Data items —
::::::

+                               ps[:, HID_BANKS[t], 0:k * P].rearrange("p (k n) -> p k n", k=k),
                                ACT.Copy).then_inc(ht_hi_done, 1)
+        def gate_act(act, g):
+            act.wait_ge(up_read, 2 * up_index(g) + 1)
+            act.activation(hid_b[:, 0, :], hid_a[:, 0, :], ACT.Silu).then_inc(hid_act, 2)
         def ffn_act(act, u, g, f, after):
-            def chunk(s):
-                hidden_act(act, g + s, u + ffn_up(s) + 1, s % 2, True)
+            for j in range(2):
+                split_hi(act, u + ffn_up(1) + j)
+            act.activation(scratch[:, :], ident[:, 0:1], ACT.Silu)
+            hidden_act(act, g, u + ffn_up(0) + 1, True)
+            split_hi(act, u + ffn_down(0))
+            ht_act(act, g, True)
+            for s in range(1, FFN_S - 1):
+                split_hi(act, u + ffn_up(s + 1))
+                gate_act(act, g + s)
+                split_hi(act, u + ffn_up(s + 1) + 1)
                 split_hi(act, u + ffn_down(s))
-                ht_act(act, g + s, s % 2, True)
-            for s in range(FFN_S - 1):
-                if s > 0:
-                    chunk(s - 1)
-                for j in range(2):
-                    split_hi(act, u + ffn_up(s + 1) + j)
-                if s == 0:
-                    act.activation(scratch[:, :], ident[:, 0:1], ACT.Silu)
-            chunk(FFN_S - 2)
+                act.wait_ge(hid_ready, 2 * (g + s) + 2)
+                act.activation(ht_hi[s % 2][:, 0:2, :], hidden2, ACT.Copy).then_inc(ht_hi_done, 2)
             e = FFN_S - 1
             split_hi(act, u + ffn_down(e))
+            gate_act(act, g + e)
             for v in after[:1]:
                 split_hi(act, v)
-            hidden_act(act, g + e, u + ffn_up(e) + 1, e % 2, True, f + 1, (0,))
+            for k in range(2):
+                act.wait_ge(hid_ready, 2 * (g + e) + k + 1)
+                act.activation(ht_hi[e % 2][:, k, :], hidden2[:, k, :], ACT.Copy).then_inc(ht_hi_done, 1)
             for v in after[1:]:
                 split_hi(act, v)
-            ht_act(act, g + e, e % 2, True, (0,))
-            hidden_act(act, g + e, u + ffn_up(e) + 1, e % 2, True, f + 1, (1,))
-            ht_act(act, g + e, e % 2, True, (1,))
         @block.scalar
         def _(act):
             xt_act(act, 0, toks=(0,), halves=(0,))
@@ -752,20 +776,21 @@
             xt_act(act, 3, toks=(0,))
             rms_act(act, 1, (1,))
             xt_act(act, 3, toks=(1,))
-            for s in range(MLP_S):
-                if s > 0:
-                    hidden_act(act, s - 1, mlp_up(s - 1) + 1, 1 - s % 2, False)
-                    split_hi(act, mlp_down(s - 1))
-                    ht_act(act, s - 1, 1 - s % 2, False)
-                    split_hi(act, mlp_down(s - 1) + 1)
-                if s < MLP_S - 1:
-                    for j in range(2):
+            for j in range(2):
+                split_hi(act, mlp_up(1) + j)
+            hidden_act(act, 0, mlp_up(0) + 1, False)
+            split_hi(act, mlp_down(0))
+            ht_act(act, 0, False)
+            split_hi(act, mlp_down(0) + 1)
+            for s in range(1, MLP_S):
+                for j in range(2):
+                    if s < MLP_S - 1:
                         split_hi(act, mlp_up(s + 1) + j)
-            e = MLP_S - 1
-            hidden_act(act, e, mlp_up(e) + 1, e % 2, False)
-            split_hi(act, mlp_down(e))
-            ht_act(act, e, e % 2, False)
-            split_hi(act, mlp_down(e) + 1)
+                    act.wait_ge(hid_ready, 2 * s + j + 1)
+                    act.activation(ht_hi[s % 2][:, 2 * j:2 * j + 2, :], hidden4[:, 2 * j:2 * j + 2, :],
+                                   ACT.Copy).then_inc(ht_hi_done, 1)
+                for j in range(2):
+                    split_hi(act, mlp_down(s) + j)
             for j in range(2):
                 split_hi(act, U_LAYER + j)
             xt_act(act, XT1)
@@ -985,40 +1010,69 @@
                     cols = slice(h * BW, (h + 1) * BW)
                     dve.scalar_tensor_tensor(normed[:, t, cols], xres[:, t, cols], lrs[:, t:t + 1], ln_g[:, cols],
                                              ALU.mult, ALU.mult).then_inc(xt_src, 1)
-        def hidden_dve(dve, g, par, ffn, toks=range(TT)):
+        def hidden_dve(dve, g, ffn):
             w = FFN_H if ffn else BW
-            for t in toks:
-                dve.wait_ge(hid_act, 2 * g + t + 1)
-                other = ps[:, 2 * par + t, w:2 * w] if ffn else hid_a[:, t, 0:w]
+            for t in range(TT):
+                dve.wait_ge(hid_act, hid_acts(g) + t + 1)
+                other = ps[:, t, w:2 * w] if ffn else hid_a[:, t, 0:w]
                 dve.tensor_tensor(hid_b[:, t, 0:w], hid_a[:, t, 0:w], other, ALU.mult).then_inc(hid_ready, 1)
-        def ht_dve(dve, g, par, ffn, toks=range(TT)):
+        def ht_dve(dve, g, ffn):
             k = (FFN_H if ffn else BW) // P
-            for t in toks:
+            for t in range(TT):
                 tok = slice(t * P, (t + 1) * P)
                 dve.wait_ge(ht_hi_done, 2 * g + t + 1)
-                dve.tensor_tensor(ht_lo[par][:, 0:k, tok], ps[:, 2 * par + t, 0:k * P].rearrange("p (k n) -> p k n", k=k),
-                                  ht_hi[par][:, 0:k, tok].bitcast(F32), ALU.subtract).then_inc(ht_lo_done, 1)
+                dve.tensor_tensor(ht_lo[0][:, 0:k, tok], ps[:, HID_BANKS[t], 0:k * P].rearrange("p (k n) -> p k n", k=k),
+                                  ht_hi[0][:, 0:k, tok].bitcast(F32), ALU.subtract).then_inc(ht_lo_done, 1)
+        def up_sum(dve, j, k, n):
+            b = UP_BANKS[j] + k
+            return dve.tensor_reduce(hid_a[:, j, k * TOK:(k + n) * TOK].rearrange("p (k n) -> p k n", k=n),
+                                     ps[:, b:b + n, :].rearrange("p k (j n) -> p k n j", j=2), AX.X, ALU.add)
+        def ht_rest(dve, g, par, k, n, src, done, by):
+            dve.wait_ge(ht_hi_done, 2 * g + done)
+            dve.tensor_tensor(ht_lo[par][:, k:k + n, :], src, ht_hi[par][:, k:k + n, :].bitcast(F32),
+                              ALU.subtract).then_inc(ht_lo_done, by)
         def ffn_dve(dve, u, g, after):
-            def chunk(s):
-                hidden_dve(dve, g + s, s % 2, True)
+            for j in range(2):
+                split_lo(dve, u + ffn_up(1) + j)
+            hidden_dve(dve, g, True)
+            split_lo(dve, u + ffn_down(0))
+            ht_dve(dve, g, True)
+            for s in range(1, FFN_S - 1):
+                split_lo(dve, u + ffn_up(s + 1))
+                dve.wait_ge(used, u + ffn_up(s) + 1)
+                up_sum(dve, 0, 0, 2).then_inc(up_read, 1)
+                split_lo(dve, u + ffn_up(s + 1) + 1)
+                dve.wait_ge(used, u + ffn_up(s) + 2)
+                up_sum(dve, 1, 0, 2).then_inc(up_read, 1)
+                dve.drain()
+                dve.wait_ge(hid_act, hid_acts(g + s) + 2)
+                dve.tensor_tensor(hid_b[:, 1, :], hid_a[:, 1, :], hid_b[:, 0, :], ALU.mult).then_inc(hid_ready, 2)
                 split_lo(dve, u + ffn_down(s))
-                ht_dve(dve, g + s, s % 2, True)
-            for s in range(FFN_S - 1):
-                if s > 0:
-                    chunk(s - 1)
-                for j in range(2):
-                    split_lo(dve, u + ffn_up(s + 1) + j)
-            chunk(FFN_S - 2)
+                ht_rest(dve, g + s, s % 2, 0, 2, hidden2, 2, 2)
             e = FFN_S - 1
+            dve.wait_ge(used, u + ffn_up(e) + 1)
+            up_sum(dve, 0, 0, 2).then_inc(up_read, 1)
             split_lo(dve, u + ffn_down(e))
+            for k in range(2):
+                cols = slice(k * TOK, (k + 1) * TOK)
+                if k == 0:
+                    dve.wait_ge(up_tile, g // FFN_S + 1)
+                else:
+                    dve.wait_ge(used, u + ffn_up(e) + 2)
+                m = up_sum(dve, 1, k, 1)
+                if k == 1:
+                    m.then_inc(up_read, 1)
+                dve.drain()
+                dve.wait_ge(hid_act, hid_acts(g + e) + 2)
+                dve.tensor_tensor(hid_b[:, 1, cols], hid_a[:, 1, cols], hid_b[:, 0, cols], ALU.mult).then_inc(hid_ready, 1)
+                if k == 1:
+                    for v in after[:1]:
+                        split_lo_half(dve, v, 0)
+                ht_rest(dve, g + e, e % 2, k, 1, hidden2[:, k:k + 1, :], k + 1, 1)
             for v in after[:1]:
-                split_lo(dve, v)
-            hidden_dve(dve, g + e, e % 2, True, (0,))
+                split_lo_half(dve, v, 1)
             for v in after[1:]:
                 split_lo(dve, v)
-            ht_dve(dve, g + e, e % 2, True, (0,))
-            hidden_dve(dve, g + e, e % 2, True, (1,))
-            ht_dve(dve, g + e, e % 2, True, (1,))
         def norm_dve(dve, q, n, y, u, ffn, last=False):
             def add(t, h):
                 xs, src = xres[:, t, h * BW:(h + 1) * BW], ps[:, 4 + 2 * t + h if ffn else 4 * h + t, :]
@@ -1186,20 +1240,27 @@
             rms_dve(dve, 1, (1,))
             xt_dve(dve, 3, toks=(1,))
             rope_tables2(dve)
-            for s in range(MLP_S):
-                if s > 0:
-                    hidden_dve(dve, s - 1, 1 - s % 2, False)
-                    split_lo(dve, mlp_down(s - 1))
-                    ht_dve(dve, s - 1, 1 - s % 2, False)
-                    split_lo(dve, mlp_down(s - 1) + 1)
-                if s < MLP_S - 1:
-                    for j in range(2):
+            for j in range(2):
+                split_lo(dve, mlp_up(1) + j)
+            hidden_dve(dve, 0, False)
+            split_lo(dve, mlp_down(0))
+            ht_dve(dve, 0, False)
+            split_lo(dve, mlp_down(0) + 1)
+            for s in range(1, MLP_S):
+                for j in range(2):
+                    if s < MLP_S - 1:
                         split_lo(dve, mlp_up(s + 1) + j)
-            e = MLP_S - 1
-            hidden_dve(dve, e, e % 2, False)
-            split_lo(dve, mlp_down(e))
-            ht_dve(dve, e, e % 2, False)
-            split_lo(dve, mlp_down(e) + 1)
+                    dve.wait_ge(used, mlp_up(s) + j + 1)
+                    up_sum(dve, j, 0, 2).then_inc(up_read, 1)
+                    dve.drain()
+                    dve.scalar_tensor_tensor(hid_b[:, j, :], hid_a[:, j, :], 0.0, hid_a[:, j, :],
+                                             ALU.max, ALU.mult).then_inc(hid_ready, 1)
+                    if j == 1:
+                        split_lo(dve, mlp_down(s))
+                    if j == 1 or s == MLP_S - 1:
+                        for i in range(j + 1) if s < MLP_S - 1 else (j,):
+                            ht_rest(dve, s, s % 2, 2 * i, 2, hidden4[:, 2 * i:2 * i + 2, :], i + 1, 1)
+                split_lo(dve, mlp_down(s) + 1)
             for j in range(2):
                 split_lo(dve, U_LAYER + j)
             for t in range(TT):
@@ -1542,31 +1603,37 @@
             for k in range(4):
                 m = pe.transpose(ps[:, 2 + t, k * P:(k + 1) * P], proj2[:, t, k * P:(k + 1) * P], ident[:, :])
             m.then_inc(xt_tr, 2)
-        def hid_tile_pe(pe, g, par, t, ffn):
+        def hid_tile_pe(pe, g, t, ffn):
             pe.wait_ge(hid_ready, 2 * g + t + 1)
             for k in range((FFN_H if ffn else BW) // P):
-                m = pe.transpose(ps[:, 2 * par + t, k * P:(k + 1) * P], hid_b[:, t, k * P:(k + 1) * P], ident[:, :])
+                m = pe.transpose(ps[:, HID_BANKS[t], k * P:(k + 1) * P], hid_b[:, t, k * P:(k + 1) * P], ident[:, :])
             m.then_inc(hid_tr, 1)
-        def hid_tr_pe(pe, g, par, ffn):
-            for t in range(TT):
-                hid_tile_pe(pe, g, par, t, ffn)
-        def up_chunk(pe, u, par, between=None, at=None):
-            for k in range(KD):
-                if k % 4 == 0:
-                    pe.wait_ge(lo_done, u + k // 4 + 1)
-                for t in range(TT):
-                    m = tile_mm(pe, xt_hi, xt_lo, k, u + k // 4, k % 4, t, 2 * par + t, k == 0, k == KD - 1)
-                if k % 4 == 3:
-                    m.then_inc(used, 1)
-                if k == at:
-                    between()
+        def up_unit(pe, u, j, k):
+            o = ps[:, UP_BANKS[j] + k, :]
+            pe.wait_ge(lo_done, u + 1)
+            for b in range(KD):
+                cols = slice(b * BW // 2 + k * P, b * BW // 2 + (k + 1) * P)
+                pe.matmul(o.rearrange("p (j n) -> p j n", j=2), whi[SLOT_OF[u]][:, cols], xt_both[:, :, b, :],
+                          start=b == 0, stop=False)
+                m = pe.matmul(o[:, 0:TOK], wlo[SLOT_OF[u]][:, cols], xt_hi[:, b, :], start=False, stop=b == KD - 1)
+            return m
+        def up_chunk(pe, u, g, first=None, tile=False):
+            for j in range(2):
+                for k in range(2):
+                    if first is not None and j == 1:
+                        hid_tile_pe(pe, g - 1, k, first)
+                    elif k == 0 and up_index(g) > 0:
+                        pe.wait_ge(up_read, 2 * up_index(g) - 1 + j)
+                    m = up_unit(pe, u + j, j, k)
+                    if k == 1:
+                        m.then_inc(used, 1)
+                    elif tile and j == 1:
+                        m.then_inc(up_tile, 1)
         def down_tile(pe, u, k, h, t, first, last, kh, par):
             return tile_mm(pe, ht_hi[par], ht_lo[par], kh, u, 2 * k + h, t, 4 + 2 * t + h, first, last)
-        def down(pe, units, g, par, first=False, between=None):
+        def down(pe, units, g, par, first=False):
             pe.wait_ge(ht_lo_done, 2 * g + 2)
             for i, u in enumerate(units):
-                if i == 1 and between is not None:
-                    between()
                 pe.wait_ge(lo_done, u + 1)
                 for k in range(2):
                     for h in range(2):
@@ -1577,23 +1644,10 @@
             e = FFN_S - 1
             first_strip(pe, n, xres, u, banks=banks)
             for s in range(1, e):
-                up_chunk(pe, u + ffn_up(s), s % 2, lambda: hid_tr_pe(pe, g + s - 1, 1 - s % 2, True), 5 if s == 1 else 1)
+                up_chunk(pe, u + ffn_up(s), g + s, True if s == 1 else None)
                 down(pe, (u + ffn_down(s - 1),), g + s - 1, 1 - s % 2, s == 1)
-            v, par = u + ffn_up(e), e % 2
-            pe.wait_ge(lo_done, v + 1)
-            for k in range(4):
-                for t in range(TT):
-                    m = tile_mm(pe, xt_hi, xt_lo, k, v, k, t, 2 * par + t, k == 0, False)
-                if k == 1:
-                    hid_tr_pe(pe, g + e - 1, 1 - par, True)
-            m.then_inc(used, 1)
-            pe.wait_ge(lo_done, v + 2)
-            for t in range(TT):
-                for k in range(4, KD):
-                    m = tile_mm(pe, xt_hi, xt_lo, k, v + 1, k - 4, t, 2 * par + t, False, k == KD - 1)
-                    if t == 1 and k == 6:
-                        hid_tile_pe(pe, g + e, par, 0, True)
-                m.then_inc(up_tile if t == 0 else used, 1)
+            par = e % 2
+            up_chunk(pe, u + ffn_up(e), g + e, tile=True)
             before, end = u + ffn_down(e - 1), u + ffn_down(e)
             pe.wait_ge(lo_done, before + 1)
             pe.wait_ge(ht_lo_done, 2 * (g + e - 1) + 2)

::::::

Which lines run from the one holding "dve.wait_ge(ht_hi_done, 2 * g + t" through the one holding "2 * g + done)" in the records above? Repeat them exactly, both included, and nothing more.

                 dve.wait_ge(ht_hi_done, 2 * g + t + 1)
-                dve.tensor_tensor(ht_lo[par][:, 0:k, tok], ps[:, 2 * par + t, 0:k * P].rearrange("p (k n) -> p k n", k=k),
-                                  ht_hi[par][:, 0:k, tok].bitcast(F32), ALU.subtract).then_inc(ht_lo_done, 1)
+                dve.tensor_tensor(ht_lo[0][:, 0:k, tok], ps[:, HID_BANKS[t], 0:k * P].rearrange("p (k n) -> p k n", k=k),
+                                  ht_hi[0][:, 0:k, tok].bitcast(F32), ALU.subtract).then_inc(ht_lo_done, 1)
+        def up_sum(dve, j, k, n):
+            b = UP_BANKS[j] + k
+            return dve.tensor_reduce(hid_a[:, j, k * TOK:(k + n) * TOK].rearrange("p (k n) -> p k n", k=n),
+                                     ps[:, b:b + n, :].rearrange("p k (j n) -> p k n j", j=2), AX.X, ALU.add)
+        def ht_rest(dve, g, par, k, n, src, done, by):
+            dve.wait_ge(ht_hi_done, 2 * g + done)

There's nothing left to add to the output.